■ Data provided ■
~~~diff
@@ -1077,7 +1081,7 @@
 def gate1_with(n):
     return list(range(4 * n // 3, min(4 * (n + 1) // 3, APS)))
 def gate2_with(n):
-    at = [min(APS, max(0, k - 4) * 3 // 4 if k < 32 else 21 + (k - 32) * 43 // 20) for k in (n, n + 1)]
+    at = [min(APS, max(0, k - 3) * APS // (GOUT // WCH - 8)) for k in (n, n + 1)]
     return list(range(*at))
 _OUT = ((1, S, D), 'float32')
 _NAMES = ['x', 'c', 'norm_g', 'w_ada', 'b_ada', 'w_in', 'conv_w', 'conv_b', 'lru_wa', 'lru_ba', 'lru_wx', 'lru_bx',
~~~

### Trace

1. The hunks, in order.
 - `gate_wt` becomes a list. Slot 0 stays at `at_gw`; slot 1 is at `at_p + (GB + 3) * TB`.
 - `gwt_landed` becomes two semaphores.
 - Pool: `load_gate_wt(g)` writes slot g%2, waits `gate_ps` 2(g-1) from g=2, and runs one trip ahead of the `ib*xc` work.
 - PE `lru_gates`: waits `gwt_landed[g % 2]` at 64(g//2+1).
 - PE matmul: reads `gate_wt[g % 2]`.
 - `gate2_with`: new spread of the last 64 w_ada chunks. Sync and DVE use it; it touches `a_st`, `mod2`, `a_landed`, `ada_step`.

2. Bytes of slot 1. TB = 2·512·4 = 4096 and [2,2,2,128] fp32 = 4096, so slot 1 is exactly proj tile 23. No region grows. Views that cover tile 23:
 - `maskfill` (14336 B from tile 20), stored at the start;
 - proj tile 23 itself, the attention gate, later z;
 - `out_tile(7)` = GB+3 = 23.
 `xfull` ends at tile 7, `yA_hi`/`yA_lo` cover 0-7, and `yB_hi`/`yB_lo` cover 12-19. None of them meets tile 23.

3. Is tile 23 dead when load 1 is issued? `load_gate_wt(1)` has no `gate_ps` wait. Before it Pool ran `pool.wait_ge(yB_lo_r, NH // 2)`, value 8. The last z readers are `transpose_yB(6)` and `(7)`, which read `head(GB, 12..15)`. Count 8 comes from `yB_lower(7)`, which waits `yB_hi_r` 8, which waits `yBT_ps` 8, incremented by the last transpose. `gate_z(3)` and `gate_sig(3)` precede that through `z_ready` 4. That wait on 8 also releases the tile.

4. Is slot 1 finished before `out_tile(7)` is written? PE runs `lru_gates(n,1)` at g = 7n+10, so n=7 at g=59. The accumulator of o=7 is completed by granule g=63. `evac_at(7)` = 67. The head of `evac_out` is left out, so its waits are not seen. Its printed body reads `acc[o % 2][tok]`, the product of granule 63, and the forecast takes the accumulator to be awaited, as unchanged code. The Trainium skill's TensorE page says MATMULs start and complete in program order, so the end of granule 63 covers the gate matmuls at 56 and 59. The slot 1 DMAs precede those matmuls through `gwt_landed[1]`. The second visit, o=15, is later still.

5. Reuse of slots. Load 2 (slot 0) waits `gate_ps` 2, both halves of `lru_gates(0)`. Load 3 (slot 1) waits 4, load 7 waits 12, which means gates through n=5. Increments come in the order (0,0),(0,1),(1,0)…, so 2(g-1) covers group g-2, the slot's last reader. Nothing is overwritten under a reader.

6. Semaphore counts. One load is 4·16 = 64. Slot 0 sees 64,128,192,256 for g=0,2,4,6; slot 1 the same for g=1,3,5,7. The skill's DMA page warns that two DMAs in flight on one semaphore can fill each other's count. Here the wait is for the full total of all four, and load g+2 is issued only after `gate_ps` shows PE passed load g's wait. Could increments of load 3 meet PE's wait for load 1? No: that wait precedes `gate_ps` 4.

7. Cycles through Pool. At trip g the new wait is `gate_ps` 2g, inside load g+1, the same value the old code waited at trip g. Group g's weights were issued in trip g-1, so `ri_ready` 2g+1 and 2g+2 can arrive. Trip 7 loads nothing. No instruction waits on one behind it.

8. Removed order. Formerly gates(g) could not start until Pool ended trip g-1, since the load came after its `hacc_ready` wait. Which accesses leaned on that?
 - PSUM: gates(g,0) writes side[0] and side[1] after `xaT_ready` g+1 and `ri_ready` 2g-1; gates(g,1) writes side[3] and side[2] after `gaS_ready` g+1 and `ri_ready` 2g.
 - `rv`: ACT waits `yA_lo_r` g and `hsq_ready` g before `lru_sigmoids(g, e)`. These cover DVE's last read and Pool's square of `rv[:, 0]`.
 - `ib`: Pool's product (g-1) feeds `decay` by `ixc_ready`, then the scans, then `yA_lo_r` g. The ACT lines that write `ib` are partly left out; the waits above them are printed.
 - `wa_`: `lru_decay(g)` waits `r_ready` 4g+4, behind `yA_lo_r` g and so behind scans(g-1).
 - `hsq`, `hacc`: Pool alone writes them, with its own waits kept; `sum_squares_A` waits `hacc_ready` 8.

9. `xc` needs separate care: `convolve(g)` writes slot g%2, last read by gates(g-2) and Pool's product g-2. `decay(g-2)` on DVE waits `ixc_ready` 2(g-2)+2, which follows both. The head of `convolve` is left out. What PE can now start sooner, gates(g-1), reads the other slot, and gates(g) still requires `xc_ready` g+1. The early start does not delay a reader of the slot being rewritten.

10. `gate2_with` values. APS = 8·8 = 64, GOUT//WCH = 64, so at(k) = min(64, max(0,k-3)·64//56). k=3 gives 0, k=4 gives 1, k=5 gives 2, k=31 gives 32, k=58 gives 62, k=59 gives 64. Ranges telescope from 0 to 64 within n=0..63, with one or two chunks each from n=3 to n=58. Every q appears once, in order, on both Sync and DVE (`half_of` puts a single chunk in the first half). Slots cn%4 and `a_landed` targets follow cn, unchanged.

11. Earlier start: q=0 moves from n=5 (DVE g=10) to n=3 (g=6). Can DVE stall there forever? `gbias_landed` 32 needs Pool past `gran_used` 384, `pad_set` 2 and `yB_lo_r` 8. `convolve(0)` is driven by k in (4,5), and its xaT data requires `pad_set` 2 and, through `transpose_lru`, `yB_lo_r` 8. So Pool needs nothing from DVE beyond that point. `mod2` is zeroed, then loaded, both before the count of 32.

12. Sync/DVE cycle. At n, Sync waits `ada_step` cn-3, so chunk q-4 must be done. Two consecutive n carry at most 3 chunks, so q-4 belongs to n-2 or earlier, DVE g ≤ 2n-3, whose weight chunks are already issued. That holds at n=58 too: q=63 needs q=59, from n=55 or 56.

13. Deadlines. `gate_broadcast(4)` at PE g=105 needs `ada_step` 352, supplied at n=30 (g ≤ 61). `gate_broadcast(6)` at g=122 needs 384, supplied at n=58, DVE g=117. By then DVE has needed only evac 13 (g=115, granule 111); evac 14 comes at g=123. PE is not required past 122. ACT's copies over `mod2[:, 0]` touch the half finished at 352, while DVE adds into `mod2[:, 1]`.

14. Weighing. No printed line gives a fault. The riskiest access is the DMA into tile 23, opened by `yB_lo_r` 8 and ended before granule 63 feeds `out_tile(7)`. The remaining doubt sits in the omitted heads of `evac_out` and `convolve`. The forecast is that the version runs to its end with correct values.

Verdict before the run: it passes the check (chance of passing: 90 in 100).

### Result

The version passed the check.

■ Your goal ■
Each record must be repeated exactly as it appears above.

■ Exercise answer ■
~~~diff
@@ -1077,7 +1081,7 @@
 def gate1_with(n):
     return list(range(4 * n // 3, min(4 * (n + 1) // 3, APS)))
 def gate2_with(n):
-    at = [min(APS, max(0, k - 4) * 3 // 4 if k < 32 else 21 + (k - 32) * 43 // 20) for k in (n, n + 1)]
+    at = [min(APS, max(0, k - 3) * APS // (GOUT // WCH - 8)) for k in (n, n + 1)]
     return list(range(*at))
 _OUT = ((1, S, D), 'float32')
 _NAMES = ['x', 'c', 'norm_g', 'w_ada', 'b_ada', 'w_in', 'conv_w', 'conv_b', 'lru_wa', 'lru_ba', 'lru_wx', 'lru_bx',
~~~

### Trace

1. The hunks, in order.
 - `gate_wt` becomes a list. Slot 0 stays at `at_gw`; slot 1 is at `at_p + (GB + 3) * TB`.
 - `gwt_landed` becomes two semaphores.
 - Pool: `load_gate_wt(g)` writes slot g%2, waits `gate_ps` 2(g-1) from g=2, and runs one trip ahead of the `ib*xc` work.
 - PE `lru_gates`: waits `gwt_landed[g % 2]` at 64(g//2+1).
 - PE matmul: reads `gate_wt[g % 2]`.
 - `gate2_with`: new spread of the last 64 w_ada chunks. Sync and DVE use it; it touches `a_st`, `mod2`, `a_landed`, `ada_step`.

2. Bytes of slot 1. TB = 2·512·4 = 4096 and [2,2,2,128] fp32 = 4096, so slot 1 is exactly proj tile 23. No region grows. Views that cover tile 23:
 - `maskfill` (14336 B from tile 20), stored at the start;
 - proj tile 23 itself, the attention gate, later z;
 - `out_tile(7)` = GB+3 = 23.
 `xfull` ends at tile 7, `yA_hi`/`yA_lo` cover 0-7, and `yB_hi`/`yB_lo` cover 12-19. None of them meets tile 23.

3. Is tile 23 dead when load 1 is issued? `load_gate_wt(1)` has no `gate_ps` wait. Before it Pool ran `pool.wait_ge(yB_lo_r, NH // 2)`, value 8. The last z readers are `transpose_yB(6)` and `(7)`, which read `head(GB, 12..15)`. Count 8 comes from `yB_lower(7)`, which waits `yB_hi_r` 8, which waits `yBT_ps` 8, incremented by the last transpose. `gate_z(3)` and `gate_sig(3)` precede that through `z_ready` 4. That wait on 8 also releases the tile.

4. Is slot 1 finished before `out_tile(7)` is written? PE runs `lru_gates(n,1)` at g = 7n+10, so n=7 at g=59. The accumulator of o=7 is completed by granule g=63. `evac_at(7)` = 67. The head of `evac_out` is left out, so its waits are not seen. Its printed body reads `acc[o % 2][tok]`, the product of granule 63, and the forecast takes the accumulator to be awaited, as unchanged code. The Trainium skill's TensorE page says MATMULs start and complete in program order, so the end of granule 63 covers the gate matmuls at 56 and 59. The slot 1 DMAs precede those matmuls through `gwt_landed[1]`. The second visit, o=15, is later still.

5. Reuse of slots. Load 2 (slot 0) waits `gate_ps` 2, both halves of `lru_gates(0)`. Load 3 (slot 1) waits 4, load 7 waits 12, which means gates through n=5. Increments come in the order (0,0),(0,1),(1,0)…, so 2(g-1) covers group g-2, the slot's last reader. Nothing is overwritten under a reader.

6. Semaphore counts. One load is 4·16 = 64. Slot 0 sees 64,128,192,256 for g=0,2,4,6; slot 1 the same for g=1,3,5,7. The skill's DMA page warns that two DMAs in flight on one semaphore can fill each other's count. Here the wait is for the full total of all four, and load g+2 is issued only after `gate_ps` shows PE passed load g's wait. Could increments of load 3 meet PE's wait for load 1? No: that wait precedes `gate_ps` 4.

7. Cycles through Pool. At trip g the new wait is `gate_ps` 2g, inside load g+1, the same value the old code waited at trip g. Group g's weights were issued in trip g-1, so `ri_ready` 2g+1 and 2g+2 can arrive. Trip 7 loads nothing. No instruction waits on one behind it.

8. Removed order. Formerly gates(g) could not start until Pool ended trip g-1, since the load came after its `hacc_ready` wait. Which accesses leaned on that?
 - PSUM: gates(g,0) writes side[0] and side[1] after `xaT_ready` g+1 and `ri_ready` 2g-1; gates(g,1) writes side[3] and side[2] after `gaS_ready` g+1 and `ri_ready` 2g.
 - `rv`: ACT waits `yA_lo_r` g and `hsq_ready` g before `lru_sigmoids(g, e)`. These cover DVE's last read and Pool's square of `rv[:, 0]`.
 - `ib`: Pool's product (g-1) feeds `decay` by `ixc_ready`, then the scans, then `yA_lo_r` g. The ACT lines that write `ib` are partly left out; the waits above them are printed.
 - `wa_`: `lru_decay(g)` waits `r_ready` 4g+4, behind `yA_lo_r` g and so behind scans(g-1).
 - `hsq`, `hacc`: Pool alone writes them, with its own waits kept; `sum_squares_A` waits `hacc_ready` 8.

9. `xc` needs separate care: `convolve(g)` writes slot g%2, last read by gates(g-2) and Pool's product g-2. `decay(g-2)` on DVE waits `ixc_ready` 2(g-2)+2, which follows both. The head of `convolve` is left out. What PE can now start sooner, gates(g-1), reads the other slot, and gates(g) still requires `xc_ready` g+1. The early start does not delay a reader of the slot being rewritten.

10. `gate2_with` values. APS = 8·8 = 64, GOUT//WCH = 64, so at(k) = min(64, max(0,k-3)·64//56). k=3 gives 0, k=4 gives 1, k=5 gives 2, k=31 gives 32, k=58 gives 62, k=59 gives 64. Ranges telescope from 0 to 64 within n=0..63, with one or two chunks each from n=3 to n=58. Every q appears once, in order, on both Sync and DVE (`half_of` puts a single chunk in the first half). Slots cn%4 and `a_landed` targets follow cn, unchanged.

11. Earlier start: q=0 moves from n=5 (DVE g=10) to n=3 (g=6). Can DVE stall there forever? `gbias_landed` 32 needs Pool past `gran_used` 384, `pad_set` 2 and `yB_lo_r` 8. `convolve(0)` is driven by k in (4,5), and its xaT data requires `pad_set` 2 and, through `transpose_lru`, `yB_lo_r` 8. So Pool needs nothing from DVE beyond that point. `mod2` is zeroed, then loaded, both before the count of 32.

12. Sync/DVE cycle. At n, Sync waits `ada_step` cn-3, so chunk q-4 must be done. Two consecutive n carry at most 3 chunks, so q-4 belongs to n-2 or earlier, DVE g ≤ 2n-3, whose weight chunks are already issued. That holds at n=58 too: q=63 needs q=59, from n=55 or 56.

13. Deadlines. `gate_broadcast(4)` at PE g=105 needs `ada_step` 352, supplied at n=30 (g ≤ 61). `gate_broadcast(6)` at g=122 needs 384, supplied at n=58, DVE g=117. By then DVE has needed only evac 13 (g=115, granule 111); evac 14 comes at g=123. PE is not required past 122. ACT's copies over `mod2[:, 0]` touch the half finished at 352, while DVE adds into `mod2[:, 1]`.

14. Weighing. No printed line gives a fault. The riskiest access is the DMA into tile 23, opened by `yB_lo_r` 8 and ended before granule 63 feeds `out_tile(7)`. The remaining doubt sits in the omitted heads of `evac_out` and `convolve`. The forecast is that the version runs to its end with correct values.

Verdict before the run: it passes the check (chance of passing: 90 in 100).

### Result

The version passed the check.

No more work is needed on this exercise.